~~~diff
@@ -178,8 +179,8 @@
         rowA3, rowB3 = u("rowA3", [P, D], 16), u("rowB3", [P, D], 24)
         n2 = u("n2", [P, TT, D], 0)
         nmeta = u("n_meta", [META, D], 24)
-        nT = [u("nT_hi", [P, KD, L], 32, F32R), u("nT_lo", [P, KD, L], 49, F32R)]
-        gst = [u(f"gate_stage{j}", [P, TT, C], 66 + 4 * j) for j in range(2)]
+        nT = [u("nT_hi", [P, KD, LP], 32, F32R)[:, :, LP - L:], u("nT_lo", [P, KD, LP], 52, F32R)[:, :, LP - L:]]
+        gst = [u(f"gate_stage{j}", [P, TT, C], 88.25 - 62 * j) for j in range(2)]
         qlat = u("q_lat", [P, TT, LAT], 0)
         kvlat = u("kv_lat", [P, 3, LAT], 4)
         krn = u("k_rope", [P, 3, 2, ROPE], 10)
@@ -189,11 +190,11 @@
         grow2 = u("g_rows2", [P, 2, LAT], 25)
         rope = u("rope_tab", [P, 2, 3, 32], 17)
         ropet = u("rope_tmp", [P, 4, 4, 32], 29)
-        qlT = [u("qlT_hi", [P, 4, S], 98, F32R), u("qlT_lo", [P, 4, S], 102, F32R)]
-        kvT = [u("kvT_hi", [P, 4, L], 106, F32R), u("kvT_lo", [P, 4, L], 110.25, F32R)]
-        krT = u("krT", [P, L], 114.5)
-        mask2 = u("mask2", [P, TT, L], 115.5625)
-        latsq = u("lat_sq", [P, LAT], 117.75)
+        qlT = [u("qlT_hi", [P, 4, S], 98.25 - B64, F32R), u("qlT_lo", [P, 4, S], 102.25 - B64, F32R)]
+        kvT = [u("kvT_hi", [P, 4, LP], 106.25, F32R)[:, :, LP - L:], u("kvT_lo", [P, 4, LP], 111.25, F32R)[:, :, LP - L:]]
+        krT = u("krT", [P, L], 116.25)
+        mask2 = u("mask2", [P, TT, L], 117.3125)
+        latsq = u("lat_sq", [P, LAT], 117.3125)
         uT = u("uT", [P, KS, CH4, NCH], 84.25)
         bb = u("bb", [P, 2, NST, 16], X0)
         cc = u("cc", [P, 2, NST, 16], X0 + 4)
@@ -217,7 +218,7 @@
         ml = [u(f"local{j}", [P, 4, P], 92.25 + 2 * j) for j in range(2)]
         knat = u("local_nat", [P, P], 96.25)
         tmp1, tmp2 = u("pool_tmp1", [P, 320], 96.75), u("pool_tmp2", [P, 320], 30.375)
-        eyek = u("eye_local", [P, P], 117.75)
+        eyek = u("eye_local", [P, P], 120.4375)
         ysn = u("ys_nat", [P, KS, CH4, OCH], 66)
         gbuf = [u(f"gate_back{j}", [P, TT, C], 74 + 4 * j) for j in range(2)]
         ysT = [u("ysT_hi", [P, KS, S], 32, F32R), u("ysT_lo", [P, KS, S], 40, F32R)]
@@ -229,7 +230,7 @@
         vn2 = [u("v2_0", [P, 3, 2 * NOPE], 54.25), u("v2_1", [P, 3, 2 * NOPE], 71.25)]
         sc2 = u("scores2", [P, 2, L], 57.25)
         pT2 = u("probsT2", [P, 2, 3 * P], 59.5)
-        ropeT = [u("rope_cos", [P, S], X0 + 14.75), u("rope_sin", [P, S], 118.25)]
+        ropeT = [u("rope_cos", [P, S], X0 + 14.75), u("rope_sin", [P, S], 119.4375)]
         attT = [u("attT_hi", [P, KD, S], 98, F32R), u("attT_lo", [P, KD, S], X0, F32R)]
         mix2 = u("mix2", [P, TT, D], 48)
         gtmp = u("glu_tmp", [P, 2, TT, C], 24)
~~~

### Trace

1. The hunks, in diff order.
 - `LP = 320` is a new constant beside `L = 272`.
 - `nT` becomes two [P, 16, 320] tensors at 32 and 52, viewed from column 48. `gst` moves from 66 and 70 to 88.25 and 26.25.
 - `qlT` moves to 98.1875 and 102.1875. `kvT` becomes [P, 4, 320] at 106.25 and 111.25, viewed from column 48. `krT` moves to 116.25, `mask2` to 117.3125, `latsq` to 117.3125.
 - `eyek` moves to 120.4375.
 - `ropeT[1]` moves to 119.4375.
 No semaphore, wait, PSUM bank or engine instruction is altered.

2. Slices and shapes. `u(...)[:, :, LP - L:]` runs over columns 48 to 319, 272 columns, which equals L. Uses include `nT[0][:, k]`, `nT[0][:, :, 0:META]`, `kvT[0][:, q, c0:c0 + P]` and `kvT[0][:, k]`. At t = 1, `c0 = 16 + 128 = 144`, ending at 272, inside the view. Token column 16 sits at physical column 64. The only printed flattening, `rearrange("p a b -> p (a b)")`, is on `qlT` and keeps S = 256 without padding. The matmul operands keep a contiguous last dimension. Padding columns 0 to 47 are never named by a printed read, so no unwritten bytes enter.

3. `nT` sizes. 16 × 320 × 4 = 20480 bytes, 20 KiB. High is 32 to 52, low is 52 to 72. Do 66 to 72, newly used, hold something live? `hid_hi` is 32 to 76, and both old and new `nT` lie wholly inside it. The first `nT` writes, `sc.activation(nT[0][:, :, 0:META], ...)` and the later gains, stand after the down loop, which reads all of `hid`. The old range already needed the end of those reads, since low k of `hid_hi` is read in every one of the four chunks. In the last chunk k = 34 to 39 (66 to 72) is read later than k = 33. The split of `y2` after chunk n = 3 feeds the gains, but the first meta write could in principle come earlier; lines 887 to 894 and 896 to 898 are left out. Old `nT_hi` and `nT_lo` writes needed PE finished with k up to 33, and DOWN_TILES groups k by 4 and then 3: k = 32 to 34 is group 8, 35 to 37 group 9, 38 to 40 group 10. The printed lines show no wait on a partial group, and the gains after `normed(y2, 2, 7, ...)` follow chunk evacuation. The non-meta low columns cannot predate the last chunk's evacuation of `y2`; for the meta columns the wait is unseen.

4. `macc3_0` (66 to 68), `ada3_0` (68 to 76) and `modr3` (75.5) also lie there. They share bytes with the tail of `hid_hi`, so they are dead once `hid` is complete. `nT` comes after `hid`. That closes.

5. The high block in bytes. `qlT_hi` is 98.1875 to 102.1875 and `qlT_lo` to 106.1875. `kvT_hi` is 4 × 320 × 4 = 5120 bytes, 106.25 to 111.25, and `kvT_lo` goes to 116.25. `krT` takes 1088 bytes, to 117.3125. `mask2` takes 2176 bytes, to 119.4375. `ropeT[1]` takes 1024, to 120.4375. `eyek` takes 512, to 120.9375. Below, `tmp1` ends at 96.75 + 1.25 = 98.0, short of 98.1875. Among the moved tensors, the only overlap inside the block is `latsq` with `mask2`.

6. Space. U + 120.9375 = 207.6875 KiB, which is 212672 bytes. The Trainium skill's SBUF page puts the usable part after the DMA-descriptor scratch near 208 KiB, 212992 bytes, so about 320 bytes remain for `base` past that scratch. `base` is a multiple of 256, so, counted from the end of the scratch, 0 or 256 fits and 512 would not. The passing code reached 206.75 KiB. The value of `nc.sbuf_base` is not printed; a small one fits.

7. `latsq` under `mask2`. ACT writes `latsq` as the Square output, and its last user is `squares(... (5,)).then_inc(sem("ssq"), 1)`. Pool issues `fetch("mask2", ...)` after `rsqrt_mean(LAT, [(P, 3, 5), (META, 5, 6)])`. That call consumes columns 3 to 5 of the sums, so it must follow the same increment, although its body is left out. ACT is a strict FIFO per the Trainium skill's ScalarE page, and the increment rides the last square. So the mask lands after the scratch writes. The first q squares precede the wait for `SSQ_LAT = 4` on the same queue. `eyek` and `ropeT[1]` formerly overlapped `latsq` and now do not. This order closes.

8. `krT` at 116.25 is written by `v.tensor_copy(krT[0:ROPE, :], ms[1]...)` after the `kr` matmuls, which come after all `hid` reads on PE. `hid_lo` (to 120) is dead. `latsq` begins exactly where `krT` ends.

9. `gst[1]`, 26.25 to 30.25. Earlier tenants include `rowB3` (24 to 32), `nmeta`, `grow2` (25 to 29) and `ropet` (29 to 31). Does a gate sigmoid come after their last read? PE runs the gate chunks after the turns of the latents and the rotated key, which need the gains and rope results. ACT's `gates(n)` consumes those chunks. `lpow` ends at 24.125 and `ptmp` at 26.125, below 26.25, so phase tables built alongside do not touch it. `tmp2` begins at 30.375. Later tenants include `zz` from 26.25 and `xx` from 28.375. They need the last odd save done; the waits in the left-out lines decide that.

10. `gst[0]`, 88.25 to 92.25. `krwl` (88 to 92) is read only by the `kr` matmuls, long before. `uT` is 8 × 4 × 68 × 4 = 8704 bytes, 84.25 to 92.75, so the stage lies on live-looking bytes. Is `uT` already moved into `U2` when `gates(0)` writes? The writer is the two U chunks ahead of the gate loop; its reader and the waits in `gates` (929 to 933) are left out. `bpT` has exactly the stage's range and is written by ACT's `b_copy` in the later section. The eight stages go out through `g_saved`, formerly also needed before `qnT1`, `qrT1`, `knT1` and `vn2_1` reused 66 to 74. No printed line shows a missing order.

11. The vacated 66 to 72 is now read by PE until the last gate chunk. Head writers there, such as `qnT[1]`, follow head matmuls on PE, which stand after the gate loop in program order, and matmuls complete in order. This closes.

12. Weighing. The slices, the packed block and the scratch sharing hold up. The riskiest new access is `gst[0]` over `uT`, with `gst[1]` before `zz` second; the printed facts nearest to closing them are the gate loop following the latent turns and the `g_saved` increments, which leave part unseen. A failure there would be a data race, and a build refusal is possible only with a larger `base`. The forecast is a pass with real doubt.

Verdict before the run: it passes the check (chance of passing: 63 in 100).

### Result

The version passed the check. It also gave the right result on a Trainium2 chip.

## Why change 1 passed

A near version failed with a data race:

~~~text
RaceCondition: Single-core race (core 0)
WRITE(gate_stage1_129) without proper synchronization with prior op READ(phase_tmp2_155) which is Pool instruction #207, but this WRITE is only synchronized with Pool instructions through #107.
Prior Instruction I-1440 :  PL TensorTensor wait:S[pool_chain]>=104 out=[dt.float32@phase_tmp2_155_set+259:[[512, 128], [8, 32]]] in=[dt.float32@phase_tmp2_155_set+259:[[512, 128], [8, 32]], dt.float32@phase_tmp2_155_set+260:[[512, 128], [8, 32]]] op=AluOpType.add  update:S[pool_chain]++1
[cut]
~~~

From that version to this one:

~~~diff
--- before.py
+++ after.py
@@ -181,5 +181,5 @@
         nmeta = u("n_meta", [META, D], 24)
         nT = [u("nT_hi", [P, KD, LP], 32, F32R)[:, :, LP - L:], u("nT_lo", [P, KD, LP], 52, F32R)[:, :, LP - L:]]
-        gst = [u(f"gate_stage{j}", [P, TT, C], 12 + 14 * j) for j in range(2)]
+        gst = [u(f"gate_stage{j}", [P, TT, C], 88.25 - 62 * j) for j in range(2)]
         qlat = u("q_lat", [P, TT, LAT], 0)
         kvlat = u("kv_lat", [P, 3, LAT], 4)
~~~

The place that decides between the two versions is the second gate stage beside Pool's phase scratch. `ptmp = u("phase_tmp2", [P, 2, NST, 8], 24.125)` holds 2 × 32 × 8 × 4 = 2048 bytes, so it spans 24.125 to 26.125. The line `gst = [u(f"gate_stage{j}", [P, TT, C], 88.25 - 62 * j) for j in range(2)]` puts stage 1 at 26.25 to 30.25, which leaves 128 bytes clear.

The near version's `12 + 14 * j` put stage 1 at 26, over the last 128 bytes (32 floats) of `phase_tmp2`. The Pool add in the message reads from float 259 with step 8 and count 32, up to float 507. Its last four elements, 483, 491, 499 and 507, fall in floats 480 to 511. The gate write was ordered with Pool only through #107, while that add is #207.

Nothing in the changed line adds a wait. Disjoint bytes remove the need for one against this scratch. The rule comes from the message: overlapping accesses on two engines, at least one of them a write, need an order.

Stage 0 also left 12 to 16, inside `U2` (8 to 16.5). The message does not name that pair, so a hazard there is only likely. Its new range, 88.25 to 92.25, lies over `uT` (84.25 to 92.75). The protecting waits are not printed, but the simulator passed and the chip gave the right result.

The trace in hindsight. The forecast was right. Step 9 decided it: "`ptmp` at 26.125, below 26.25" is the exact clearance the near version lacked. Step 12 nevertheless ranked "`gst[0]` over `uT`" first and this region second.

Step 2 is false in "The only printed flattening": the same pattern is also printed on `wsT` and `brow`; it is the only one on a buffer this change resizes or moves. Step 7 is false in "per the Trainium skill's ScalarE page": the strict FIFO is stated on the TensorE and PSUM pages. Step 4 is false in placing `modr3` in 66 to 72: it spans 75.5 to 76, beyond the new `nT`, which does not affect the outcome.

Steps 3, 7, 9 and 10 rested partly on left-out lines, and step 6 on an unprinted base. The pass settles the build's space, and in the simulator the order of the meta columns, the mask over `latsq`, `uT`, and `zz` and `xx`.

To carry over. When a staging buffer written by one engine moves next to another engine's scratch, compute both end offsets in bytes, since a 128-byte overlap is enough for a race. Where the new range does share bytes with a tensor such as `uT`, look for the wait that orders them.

-- -- --

What is needed:
Copy out, word for word, the part of the entries above that begins at the line with "1. The hunks, in diff order." and ends at the line with "No semaphore, wait, PSUM", including both.

Answer below:
1. The hunks, in diff order.
 - `LP = 320` is a new constant beside `L = 272`.
 - `nT` becomes two [P, 16, 320] tensors at 32 and 52, viewed from column 48. `gst` moves from 66 and 70 to 88.25 and 26.25.
 - `qlT` moves to 98.1875 and 102.1875. `kvT` becomes [P, 4, 320] at 106.25 and 111.25, viewed from column 48. `krT` moves to 116.25, `mask2` to 117.3125, `latsq` to 117.3125.
 - `eyek` moves to 120.4375.
 - `ropeT[1]` moves to 119.4375.
 No semaphore, wait, PSUM bank or engine instruction is altered.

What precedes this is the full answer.